Exercise directions =
Look through the data below and return each line where "attention" appears.

Saved entries
- Opening Delimiter -

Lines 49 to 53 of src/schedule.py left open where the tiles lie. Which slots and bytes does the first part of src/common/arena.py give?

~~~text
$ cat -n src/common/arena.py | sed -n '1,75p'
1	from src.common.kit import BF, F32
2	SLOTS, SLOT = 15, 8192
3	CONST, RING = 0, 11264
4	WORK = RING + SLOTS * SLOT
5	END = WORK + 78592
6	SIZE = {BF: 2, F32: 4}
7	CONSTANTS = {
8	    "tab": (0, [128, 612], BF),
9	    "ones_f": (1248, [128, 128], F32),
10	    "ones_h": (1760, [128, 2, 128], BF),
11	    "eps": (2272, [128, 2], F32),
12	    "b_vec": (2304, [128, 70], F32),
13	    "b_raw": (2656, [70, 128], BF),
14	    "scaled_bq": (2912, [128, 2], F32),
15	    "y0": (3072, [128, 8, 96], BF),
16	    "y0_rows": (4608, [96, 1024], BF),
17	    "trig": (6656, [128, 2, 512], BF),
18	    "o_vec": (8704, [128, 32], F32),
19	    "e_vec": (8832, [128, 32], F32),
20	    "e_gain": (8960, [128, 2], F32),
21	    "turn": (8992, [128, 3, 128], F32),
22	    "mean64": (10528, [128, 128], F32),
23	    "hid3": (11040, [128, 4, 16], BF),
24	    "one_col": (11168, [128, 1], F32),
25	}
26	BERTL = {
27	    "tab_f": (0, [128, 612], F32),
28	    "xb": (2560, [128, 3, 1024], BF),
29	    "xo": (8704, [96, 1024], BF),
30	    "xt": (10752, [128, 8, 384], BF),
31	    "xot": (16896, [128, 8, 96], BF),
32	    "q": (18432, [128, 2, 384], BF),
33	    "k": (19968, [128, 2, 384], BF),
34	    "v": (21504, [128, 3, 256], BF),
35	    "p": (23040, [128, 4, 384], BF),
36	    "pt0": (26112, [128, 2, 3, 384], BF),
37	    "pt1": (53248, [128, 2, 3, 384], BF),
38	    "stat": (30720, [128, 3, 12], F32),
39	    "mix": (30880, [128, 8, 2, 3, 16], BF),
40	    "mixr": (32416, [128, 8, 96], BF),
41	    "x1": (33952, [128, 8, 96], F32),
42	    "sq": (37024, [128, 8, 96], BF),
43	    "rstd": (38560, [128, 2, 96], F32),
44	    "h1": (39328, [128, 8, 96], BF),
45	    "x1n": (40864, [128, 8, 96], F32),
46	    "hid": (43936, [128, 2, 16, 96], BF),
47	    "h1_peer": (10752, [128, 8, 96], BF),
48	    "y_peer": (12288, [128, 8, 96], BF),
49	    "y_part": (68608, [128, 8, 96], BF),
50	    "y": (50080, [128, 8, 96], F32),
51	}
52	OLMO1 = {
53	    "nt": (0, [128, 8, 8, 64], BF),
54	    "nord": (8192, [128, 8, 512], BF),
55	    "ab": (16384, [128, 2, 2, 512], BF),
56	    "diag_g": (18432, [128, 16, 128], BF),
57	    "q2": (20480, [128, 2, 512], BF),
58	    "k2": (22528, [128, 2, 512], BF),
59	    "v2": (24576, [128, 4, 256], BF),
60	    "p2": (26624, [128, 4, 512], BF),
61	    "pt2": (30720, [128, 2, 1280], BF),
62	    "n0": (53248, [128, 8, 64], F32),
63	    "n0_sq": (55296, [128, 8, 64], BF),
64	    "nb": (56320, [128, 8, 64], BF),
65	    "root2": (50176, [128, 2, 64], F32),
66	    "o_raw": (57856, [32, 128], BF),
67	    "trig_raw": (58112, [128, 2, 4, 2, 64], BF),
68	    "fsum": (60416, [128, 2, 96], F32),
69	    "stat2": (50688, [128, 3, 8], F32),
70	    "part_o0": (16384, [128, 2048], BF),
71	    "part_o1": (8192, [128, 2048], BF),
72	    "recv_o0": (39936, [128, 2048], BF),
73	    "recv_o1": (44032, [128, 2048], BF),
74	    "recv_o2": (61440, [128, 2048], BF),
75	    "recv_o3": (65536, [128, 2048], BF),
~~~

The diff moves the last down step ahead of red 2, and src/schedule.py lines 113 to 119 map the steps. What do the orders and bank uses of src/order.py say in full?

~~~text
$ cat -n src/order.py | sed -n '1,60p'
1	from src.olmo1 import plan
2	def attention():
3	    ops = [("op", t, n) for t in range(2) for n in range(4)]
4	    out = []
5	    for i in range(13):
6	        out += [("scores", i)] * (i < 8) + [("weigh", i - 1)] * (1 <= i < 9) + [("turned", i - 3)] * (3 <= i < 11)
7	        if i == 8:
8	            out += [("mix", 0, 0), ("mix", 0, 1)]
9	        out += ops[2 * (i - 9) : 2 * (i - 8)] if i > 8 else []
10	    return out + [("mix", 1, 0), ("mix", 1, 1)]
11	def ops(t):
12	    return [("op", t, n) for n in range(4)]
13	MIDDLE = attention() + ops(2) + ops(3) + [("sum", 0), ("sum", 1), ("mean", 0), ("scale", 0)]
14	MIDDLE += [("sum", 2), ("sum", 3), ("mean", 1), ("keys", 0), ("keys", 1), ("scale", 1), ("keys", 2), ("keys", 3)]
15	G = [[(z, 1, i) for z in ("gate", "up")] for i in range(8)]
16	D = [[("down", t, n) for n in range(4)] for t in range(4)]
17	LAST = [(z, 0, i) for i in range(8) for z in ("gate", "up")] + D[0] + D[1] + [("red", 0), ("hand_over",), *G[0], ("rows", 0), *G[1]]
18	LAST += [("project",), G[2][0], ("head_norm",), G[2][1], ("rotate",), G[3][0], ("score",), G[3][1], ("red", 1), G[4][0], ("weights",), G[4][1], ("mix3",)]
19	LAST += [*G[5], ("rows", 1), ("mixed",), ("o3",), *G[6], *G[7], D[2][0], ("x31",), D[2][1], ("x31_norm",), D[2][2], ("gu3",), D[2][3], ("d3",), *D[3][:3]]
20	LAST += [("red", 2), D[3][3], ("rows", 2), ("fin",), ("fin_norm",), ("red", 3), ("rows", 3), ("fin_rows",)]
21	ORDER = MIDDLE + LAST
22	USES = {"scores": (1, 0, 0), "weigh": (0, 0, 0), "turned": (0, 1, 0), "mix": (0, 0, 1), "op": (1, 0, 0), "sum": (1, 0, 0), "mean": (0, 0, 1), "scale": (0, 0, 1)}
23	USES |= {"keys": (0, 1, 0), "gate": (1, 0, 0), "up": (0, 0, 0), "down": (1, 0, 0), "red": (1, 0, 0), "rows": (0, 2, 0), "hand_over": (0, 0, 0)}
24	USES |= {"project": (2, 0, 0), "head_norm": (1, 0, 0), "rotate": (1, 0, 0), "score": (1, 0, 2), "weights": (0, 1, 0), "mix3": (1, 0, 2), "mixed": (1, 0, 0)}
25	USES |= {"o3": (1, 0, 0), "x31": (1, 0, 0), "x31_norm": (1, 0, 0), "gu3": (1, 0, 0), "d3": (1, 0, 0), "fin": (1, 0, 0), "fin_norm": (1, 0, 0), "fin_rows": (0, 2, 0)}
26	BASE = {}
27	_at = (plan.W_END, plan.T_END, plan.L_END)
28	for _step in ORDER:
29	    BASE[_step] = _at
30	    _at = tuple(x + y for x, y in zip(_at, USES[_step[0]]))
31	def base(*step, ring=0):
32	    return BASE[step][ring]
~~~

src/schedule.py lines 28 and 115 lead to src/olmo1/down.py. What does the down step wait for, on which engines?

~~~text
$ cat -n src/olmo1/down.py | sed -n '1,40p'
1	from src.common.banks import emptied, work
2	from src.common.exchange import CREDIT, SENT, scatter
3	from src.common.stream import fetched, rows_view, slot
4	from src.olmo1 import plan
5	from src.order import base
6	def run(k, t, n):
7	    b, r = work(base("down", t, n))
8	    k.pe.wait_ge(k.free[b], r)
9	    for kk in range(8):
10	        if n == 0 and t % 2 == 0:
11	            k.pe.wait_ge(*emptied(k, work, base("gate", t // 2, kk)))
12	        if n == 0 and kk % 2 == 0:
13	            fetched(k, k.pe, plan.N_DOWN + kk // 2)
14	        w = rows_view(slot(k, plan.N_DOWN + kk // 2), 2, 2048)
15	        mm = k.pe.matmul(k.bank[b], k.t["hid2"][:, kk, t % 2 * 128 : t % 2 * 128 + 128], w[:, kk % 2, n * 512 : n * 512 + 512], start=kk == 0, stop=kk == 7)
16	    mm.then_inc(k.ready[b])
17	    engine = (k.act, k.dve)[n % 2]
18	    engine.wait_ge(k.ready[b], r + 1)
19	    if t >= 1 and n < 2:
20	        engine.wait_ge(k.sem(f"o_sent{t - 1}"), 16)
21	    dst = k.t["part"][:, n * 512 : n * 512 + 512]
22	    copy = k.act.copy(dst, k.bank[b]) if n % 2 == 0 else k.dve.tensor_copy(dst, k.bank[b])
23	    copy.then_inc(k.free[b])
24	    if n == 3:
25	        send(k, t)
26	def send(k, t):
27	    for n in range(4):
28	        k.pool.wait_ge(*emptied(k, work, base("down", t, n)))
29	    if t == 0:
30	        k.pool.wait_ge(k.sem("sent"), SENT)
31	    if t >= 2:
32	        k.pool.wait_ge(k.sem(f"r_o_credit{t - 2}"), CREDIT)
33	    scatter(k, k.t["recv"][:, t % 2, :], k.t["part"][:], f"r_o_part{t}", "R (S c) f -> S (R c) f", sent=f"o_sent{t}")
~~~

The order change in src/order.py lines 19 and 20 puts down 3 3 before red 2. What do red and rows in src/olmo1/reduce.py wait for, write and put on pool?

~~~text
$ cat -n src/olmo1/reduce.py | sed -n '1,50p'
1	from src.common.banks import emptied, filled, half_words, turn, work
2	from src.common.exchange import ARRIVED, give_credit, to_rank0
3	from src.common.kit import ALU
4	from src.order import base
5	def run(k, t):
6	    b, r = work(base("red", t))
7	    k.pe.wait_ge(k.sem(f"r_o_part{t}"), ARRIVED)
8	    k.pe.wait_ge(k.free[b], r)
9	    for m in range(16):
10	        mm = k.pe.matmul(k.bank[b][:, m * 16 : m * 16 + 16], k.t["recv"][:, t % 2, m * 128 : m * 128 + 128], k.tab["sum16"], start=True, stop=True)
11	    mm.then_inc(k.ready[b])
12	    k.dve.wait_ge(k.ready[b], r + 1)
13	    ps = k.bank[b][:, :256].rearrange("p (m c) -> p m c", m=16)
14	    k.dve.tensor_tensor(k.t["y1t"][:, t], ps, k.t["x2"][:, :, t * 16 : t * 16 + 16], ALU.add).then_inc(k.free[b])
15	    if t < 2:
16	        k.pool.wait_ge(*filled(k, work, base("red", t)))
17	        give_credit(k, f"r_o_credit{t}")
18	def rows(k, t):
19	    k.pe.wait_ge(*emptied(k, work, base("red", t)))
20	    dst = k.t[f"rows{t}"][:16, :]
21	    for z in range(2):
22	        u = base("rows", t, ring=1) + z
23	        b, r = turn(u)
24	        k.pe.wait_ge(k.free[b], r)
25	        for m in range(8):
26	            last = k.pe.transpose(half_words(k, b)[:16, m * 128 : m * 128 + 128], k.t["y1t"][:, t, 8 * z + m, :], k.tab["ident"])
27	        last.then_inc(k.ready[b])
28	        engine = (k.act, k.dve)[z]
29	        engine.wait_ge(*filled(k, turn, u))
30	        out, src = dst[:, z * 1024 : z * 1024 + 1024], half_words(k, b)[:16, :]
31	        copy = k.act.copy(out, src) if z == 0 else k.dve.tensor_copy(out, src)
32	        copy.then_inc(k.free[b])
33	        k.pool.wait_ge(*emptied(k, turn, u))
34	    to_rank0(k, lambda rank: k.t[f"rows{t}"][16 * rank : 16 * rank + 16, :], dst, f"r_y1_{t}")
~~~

- Closing Delimiter -
- Opening Delimiter -

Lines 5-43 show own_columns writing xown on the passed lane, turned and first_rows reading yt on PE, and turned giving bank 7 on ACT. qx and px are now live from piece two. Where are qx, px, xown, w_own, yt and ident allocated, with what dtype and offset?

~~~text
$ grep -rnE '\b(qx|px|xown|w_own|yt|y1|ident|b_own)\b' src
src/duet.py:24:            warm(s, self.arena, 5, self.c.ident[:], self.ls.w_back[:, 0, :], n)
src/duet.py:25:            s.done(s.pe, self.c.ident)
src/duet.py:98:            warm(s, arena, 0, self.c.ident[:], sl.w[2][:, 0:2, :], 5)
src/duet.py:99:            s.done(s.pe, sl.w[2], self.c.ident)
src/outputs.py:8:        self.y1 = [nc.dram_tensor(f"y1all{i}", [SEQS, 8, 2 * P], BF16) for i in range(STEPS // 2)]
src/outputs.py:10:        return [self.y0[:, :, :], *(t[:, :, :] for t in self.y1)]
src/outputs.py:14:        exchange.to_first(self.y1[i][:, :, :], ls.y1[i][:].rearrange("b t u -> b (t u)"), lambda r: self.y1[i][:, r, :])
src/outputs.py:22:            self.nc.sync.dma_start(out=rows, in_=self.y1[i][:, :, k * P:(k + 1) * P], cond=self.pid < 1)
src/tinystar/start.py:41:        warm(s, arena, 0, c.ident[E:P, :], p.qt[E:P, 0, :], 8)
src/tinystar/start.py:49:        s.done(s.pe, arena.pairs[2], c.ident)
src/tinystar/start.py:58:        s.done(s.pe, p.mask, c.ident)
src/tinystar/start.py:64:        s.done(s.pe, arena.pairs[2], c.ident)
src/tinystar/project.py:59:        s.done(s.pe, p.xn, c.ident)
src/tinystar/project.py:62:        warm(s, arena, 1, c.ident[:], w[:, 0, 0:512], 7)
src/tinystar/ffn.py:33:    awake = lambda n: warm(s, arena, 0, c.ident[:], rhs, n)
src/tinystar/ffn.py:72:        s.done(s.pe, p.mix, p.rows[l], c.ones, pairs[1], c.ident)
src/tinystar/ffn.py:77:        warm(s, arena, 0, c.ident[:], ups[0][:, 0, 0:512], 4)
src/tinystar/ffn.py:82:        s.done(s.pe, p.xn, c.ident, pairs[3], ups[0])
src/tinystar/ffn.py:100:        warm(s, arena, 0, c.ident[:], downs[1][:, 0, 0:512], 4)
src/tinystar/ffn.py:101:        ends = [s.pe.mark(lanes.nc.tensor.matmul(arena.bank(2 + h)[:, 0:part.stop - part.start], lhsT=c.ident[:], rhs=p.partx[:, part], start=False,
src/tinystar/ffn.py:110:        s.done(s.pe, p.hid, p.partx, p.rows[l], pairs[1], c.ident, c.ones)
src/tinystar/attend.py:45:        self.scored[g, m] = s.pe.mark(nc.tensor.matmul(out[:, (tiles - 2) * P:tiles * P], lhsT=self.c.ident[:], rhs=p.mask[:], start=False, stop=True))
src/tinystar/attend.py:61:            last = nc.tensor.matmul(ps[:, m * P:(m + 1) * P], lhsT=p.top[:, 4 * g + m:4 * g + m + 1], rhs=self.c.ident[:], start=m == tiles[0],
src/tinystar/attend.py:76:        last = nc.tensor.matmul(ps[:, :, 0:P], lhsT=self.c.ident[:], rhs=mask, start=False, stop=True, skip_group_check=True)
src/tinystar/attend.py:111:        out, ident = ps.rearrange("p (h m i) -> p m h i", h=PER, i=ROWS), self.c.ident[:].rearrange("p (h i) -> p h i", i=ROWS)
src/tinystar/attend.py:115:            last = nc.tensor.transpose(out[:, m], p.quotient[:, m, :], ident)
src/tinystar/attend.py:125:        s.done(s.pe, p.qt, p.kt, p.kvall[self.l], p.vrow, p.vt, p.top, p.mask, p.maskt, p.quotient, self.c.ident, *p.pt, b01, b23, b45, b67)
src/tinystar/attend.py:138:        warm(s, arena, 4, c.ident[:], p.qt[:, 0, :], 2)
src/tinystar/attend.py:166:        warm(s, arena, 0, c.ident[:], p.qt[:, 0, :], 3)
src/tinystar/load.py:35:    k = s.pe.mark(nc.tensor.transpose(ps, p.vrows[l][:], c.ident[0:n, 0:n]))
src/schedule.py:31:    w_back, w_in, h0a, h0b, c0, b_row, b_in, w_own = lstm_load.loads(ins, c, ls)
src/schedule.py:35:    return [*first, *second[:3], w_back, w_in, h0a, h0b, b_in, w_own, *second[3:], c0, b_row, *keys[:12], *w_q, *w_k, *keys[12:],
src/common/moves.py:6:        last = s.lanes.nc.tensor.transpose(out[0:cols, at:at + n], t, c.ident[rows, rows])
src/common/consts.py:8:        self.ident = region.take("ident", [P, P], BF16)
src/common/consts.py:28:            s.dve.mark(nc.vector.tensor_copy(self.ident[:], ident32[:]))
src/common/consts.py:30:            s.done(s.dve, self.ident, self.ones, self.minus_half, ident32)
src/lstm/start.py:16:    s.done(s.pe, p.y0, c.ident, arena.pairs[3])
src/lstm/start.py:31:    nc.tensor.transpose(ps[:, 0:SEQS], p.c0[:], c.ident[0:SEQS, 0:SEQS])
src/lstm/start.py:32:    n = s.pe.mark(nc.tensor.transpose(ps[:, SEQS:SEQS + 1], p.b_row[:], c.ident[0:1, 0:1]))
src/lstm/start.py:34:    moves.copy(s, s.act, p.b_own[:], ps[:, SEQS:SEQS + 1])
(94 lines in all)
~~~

- Closing Delimiter -

Answer box =
2	def attention():
13	MIDDLE = attention() + ops(2) + ops(3) + [("sum", 0), ("sum", 1), ("mean", 0), ("scale", 0)]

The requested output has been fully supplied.